TASK PROMPT:
In the entries that follow, the line with "- New semaphores" opens the range and the line with "the row sum" closes it; repeat that range exactly, both lines included.

(Records from a collection)
[Start of section]

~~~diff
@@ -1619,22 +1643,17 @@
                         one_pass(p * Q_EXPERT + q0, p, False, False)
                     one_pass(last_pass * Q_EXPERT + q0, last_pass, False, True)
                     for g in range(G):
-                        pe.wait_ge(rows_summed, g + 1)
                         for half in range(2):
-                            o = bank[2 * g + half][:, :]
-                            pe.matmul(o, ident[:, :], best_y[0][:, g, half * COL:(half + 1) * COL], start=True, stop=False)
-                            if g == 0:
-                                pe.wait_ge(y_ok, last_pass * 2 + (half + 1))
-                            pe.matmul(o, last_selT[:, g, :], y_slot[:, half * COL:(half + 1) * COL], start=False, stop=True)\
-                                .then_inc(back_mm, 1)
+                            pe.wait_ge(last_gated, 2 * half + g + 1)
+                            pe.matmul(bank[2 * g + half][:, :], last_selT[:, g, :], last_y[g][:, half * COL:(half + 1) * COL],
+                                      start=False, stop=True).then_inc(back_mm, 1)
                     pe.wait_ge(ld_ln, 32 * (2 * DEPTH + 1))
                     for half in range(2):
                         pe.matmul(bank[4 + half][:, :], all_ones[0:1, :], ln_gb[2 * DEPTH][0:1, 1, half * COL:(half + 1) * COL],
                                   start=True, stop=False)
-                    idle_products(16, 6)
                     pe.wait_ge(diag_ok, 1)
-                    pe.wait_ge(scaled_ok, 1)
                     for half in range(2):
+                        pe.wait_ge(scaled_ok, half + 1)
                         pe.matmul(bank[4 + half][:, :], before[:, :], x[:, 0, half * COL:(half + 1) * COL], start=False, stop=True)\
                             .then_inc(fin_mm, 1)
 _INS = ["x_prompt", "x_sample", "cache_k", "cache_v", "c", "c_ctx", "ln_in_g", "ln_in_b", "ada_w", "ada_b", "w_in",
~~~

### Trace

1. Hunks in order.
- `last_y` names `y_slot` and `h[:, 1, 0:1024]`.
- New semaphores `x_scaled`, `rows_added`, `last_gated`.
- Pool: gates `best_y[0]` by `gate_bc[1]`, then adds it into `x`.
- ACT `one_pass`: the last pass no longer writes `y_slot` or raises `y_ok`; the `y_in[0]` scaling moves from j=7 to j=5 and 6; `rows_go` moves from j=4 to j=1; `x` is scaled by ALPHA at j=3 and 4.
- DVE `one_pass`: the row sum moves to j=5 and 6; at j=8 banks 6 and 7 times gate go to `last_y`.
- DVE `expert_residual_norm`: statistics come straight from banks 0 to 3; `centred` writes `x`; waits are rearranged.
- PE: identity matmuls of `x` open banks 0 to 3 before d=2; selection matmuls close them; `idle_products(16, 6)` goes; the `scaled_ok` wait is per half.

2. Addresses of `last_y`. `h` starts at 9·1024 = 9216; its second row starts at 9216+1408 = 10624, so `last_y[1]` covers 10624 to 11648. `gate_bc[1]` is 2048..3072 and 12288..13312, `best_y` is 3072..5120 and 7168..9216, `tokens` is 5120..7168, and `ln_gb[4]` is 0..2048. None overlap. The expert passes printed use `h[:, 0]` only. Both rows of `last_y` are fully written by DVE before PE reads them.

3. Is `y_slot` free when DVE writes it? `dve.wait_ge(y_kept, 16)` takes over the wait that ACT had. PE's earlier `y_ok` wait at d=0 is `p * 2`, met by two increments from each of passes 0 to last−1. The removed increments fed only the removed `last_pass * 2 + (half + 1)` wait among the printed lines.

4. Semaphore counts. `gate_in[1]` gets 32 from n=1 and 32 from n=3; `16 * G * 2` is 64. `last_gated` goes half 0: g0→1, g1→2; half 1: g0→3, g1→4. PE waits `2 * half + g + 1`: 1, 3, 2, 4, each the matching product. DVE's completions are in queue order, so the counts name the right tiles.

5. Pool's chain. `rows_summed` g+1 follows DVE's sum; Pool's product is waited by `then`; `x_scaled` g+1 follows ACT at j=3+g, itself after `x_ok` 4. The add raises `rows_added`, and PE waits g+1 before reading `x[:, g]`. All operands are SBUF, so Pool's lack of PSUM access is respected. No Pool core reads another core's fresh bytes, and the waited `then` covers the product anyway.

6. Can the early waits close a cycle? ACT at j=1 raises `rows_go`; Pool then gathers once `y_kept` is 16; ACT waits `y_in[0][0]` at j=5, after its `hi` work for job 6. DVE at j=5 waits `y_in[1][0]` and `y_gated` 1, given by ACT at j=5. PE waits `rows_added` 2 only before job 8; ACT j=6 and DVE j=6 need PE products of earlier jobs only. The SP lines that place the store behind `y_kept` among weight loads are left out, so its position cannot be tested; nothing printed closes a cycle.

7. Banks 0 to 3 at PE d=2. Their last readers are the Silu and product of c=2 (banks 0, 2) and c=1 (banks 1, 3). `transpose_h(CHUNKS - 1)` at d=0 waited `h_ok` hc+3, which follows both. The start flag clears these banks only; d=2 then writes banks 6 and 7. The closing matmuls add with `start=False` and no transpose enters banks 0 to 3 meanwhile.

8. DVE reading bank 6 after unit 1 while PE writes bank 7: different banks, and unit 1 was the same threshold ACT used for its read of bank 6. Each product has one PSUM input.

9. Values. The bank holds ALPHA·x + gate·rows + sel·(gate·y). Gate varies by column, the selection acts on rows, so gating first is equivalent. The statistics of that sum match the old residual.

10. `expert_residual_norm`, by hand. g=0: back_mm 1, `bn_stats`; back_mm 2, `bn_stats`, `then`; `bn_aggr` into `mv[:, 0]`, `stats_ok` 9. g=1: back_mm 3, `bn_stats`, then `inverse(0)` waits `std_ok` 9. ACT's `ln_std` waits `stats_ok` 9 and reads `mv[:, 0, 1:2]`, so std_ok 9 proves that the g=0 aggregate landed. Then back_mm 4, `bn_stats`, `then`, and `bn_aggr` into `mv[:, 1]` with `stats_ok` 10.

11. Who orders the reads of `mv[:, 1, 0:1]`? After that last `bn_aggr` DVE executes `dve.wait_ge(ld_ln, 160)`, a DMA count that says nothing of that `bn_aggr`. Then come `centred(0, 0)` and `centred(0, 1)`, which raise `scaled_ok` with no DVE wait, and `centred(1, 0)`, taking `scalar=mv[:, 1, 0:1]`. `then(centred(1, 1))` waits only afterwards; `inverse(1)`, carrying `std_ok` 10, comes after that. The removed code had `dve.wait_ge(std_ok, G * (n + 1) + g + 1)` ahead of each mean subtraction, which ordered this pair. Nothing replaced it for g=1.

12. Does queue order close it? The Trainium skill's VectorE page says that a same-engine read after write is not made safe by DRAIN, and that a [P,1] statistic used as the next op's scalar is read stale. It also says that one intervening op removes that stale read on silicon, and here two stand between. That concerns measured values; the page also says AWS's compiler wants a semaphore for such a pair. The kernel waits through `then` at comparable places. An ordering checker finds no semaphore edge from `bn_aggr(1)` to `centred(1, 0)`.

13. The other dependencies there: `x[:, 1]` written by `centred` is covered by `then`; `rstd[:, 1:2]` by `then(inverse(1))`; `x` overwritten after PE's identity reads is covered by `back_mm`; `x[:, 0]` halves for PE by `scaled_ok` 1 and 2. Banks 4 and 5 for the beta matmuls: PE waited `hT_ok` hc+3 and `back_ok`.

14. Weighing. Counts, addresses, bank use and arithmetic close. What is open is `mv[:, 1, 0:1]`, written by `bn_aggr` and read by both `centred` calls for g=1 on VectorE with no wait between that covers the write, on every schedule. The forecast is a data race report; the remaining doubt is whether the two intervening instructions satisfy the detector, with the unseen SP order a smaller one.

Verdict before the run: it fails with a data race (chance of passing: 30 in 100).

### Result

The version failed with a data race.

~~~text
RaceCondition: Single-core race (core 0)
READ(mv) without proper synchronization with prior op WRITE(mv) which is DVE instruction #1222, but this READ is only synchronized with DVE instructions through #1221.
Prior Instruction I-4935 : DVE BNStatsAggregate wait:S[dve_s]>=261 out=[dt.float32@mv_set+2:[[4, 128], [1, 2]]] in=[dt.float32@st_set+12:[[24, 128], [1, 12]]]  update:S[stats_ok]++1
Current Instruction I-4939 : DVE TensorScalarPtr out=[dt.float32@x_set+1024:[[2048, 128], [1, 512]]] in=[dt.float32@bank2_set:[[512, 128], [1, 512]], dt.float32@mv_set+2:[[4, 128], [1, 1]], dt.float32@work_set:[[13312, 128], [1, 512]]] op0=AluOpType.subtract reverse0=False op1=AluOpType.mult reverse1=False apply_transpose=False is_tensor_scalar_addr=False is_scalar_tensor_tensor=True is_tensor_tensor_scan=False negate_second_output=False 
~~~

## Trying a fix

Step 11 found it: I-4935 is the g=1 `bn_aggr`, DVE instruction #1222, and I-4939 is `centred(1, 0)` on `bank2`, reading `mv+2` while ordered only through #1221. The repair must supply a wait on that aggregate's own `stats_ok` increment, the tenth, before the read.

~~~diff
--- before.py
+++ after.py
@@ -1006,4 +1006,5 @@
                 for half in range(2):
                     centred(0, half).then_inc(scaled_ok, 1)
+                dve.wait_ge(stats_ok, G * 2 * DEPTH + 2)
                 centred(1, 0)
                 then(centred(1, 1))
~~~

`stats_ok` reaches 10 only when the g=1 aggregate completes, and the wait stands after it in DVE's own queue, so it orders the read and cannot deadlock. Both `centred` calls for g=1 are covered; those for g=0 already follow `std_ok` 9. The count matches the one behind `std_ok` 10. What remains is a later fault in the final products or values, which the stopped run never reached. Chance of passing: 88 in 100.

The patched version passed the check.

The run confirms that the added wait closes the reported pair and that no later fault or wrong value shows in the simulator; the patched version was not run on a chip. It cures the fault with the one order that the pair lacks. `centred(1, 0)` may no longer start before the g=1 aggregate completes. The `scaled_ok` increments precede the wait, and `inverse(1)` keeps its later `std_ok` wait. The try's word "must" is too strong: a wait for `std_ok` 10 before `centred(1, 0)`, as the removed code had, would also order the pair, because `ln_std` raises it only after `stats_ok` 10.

[End of section]

SOLUTION TO THIS TASK:
- New semaphores `x_scaled`, `rows_added`, `last_gated`.
- Pool: gates `best_y[0]` by `gate_bc[1]`, then adds it into `x`.
- ACT `one_pass`: the last pass no longer writes `y_slot` or raises `y_ok`; the `y_in[0]` scaling moves from j=7 to j=5 and 6; `rows_go` moves from j=4 to j=1; `x` is scaled by ALPHA at j=3 and 4.
- DVE `one_pass`: the row sum moves to j=5 and 6; at j=8 banks 6 and 7 times gate go to `last_y`.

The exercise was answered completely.